**Instructions to follow:**
Copy every line that contains the string "whose" from the entries below.

**Supplied records:**
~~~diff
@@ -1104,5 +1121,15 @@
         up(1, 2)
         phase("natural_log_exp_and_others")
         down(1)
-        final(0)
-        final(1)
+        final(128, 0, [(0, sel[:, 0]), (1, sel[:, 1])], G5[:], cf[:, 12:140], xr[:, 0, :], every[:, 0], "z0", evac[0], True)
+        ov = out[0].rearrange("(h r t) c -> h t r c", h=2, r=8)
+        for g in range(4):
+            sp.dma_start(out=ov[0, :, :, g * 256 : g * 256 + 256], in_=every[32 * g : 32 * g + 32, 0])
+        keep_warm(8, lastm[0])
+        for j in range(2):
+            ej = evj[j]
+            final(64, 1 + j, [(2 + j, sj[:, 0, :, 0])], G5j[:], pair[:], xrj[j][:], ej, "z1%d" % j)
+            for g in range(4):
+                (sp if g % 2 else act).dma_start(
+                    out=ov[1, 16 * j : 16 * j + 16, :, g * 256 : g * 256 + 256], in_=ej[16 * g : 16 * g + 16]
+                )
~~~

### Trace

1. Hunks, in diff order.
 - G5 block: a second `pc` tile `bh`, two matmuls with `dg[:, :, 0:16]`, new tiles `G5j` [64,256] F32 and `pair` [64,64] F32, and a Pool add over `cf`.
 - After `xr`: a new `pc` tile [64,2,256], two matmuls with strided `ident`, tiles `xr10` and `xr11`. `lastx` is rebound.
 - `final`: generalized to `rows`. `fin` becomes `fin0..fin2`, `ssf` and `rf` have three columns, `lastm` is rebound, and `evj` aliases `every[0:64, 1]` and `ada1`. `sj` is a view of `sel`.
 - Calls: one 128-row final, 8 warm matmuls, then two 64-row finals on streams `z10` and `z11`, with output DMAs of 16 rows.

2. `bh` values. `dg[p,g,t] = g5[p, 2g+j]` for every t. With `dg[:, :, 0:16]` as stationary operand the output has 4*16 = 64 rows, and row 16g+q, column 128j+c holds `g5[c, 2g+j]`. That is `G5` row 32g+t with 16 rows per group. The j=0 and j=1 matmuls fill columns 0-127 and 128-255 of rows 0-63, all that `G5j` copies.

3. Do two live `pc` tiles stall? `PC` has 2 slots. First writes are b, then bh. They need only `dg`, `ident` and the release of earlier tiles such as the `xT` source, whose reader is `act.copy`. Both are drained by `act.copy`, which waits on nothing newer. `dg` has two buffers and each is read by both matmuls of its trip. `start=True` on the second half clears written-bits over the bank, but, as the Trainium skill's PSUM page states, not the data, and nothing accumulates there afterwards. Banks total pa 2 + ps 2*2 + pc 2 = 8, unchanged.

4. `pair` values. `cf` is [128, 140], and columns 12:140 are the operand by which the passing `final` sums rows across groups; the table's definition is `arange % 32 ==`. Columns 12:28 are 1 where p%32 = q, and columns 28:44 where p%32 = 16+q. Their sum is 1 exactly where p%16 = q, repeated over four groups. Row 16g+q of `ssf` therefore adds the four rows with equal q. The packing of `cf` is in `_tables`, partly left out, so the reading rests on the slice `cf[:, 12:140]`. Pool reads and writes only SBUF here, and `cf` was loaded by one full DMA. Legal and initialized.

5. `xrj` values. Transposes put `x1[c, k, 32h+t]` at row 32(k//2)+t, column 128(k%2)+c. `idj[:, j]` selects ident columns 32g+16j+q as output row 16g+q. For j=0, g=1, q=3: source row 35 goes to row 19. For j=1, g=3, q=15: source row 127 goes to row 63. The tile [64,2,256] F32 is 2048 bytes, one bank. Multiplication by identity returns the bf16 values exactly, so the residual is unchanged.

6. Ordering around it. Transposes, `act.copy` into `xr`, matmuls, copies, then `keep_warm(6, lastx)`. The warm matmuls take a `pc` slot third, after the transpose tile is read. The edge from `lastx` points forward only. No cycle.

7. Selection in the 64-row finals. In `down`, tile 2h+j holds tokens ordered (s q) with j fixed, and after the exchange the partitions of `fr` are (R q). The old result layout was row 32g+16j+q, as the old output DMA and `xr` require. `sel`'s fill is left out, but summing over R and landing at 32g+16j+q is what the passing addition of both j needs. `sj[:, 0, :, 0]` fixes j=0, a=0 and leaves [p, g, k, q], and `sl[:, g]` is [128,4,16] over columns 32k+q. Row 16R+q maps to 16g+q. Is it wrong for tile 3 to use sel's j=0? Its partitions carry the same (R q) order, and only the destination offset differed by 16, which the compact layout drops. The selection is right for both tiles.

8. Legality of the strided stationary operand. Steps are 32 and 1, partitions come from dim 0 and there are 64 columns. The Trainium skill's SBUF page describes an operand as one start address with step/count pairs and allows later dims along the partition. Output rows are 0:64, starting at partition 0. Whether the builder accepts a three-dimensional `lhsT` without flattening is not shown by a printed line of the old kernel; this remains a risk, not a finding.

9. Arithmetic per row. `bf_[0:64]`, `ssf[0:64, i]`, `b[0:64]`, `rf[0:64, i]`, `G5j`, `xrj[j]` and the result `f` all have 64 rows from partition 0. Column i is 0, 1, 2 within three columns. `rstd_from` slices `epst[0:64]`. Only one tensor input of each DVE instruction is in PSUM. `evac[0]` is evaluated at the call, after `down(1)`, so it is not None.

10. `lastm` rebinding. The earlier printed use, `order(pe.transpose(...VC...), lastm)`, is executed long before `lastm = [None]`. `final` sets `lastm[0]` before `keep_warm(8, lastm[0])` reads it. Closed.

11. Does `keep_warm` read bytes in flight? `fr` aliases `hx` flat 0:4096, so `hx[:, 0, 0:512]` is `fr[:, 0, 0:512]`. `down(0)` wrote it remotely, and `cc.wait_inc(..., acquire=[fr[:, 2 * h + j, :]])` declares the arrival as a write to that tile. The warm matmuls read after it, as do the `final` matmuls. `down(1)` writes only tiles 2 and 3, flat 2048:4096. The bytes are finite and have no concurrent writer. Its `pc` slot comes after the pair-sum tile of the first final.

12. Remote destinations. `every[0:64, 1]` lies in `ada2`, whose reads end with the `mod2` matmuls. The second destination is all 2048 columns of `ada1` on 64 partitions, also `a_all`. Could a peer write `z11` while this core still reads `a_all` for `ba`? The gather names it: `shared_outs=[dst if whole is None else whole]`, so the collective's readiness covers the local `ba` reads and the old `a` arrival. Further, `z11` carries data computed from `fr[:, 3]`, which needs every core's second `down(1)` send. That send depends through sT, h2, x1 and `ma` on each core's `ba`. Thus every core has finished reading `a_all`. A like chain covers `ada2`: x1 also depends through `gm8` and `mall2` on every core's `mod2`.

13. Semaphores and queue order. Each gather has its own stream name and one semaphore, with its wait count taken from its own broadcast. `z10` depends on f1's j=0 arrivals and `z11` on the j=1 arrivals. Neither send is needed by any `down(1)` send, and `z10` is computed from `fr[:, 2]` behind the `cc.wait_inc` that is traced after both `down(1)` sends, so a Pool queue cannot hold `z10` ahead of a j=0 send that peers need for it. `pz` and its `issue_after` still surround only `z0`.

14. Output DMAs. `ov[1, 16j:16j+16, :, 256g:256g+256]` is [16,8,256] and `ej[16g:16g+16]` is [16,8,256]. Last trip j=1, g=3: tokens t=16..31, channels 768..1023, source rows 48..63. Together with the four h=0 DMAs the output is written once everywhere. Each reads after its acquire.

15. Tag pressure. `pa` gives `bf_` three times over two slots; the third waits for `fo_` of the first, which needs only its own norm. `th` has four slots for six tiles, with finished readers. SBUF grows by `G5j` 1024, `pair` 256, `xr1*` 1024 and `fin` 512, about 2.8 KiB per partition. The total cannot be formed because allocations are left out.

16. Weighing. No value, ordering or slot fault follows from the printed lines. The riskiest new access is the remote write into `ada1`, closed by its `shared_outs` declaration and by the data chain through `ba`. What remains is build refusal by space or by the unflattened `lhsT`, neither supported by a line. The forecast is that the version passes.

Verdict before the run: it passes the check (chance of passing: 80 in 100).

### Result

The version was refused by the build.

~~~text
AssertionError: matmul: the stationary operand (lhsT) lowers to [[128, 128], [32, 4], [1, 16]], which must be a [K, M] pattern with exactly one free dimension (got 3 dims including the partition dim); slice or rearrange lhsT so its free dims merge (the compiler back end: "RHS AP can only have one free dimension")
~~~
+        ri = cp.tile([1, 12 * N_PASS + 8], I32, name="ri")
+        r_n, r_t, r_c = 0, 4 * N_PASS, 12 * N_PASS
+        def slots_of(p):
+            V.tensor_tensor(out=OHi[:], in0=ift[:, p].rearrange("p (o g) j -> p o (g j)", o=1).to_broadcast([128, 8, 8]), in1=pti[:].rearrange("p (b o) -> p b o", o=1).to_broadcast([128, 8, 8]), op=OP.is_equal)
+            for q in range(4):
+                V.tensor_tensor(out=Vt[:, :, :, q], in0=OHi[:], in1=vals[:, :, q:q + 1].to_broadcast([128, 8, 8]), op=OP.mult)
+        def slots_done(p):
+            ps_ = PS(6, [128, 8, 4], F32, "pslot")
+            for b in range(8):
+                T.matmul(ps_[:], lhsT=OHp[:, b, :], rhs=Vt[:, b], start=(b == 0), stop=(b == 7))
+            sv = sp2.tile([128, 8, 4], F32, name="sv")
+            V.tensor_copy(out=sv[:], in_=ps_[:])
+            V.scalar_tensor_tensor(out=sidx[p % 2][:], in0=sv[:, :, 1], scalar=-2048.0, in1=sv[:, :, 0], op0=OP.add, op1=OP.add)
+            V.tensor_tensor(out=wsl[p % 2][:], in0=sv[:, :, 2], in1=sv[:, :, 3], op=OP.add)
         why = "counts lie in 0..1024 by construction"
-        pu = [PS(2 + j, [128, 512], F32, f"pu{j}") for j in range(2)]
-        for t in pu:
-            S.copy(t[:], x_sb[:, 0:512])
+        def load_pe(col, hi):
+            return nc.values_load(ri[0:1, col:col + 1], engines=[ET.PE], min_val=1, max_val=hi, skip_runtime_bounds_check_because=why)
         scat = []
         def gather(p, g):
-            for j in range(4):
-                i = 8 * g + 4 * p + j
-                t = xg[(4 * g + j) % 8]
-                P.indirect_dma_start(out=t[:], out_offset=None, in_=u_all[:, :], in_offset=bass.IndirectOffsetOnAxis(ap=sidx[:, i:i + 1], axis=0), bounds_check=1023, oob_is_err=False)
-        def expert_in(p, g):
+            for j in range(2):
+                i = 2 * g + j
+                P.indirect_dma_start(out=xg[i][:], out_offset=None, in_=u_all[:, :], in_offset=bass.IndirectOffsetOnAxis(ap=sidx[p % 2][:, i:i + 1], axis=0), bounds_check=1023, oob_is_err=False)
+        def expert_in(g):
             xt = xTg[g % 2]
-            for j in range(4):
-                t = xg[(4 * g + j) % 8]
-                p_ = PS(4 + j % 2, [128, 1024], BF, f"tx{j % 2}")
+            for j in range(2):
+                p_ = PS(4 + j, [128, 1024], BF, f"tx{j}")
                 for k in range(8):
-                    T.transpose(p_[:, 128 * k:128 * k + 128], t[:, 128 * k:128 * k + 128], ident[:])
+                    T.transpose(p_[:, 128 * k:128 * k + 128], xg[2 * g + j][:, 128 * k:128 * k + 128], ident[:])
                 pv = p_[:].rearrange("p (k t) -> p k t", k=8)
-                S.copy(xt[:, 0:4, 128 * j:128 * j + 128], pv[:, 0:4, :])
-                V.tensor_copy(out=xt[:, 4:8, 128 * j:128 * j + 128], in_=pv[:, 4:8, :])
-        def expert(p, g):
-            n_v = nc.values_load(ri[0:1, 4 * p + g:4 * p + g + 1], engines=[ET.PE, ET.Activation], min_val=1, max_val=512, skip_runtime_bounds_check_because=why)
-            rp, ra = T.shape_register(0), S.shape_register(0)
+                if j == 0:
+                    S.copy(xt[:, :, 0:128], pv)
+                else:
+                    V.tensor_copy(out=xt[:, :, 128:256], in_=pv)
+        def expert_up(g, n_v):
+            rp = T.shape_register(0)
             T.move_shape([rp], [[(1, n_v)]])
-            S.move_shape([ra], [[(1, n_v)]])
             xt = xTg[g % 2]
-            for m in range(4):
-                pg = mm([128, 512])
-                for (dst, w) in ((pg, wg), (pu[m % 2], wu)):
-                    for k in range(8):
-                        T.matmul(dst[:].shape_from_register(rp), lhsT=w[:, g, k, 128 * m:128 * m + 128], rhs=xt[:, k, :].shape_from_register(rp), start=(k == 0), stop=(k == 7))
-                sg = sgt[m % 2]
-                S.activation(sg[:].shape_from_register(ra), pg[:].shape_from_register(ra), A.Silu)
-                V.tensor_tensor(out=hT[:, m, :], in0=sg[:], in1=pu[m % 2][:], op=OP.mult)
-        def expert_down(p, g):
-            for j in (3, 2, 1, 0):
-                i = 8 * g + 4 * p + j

**Solution to the exercise:**
3. Do two live `pc` tiles stall? `PC` has 2 slots. First writes are b, then bh. They need only `dg`, `ident` and the release of earlier tiles such as the `xT` source, whose reader is `act.copy`. Both are drained by `act.copy`, which waits on nothing newer. `dg` has two buffers and each is read by both matmuls of its trip. `start=True` on the second half clears written-bits over the bank, but, as the Trainium skill's PSUM page states, not the data, and nothing accumulates there afterwards. Banks total pa 2 + ps 2*2 + pc 2 = 8, unchanged.
12. Remote destinations. `every[0:64, 1]` lies in `ada2`, whose reads end with the `mod2` matmuls. The second destination is all 2048 columns of `ada1` on 64 partitions, also `a_all`. Could a peer write `z11` while this core still reads `a_all` for `ba`? The gather names it: `shared_outs=[dst if whole is None else whole]`, so the collective's readiness covers the local `ba` reads and the old `a` arrival. Further, `z11` carries data computed from `fr[:, 3]`, which needs every core's second `down(1)` send. That send depends through sT, h2, x1 and `ma` on each core's `ba`. Thus every core has finished reading `a_all`. A like chain covers `ada2`: x1 also depends through `gm8` and `mall2` on every core's `mod2`.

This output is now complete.